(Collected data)

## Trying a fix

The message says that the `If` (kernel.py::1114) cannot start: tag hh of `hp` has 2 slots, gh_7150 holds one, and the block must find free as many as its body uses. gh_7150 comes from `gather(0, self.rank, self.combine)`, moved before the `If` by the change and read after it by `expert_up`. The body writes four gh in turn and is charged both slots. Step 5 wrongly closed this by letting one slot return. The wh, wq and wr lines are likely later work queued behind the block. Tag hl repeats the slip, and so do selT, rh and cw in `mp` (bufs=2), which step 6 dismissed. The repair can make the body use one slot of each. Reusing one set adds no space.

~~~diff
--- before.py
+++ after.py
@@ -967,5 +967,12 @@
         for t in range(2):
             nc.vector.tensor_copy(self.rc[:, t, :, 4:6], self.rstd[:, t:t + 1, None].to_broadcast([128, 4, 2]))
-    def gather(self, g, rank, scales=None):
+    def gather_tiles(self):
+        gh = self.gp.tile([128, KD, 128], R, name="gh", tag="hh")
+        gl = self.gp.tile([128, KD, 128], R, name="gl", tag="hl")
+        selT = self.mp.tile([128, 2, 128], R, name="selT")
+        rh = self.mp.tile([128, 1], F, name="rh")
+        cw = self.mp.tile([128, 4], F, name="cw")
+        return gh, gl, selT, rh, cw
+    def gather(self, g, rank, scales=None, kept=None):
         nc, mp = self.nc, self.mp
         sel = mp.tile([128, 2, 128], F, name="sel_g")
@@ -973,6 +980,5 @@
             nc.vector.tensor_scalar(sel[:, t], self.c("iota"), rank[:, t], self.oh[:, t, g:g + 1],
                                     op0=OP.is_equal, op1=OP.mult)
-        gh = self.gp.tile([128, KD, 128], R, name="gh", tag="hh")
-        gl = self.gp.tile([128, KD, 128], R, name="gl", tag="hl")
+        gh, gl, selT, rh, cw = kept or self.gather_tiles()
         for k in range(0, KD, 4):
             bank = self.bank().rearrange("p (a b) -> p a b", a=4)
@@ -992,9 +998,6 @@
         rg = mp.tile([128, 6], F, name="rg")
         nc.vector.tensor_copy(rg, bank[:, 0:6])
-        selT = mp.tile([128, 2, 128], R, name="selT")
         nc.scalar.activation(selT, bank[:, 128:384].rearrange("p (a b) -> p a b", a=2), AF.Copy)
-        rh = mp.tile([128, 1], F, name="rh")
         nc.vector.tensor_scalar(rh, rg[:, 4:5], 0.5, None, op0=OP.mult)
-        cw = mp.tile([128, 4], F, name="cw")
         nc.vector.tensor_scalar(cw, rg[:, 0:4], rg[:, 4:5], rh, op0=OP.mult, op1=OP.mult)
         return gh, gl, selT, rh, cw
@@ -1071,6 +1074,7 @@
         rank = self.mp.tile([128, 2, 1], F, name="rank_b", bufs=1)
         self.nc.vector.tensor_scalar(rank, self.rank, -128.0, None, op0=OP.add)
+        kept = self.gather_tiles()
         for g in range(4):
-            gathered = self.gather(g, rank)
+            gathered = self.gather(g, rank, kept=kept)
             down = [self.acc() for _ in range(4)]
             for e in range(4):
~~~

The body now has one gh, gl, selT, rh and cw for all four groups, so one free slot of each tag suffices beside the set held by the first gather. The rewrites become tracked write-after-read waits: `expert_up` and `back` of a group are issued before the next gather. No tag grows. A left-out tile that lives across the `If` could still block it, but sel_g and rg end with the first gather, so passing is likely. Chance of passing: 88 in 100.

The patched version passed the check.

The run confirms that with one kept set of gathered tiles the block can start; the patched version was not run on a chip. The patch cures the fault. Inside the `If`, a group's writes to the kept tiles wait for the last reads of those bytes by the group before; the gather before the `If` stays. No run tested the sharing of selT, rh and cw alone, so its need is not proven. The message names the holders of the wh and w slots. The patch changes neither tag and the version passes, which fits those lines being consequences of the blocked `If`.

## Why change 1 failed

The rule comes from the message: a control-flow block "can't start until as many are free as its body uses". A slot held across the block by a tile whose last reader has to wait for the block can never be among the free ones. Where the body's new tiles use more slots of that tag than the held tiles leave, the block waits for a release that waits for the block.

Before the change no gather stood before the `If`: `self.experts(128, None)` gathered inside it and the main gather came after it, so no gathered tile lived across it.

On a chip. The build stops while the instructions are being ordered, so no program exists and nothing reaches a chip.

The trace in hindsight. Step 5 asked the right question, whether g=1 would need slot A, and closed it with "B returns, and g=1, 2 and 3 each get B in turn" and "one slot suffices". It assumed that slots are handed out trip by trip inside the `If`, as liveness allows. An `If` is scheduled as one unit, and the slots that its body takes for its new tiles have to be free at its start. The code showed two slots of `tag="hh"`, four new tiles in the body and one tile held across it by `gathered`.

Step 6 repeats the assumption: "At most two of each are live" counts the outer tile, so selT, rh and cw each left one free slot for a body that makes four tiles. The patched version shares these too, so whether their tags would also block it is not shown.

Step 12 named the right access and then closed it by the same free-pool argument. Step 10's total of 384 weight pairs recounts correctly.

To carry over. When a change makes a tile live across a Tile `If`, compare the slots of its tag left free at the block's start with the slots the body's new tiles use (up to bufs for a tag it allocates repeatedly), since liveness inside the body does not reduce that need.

→ **WHAT IS BEING ASKED**: Which lines above include the word "mult"? Show each one.

→ **REPLY**:
                                     op0=OP.is_equal, op1=OP.mult)
         nc.vector.tensor_scalar(rh, rg[:, 4:5], 0.5, None, op0=OP.mult)
         nc.vector.tensor_scalar(cw, rg[:, 0:4], rg[:, 4:5], rh, op0=OP.mult, op1=OP.mult)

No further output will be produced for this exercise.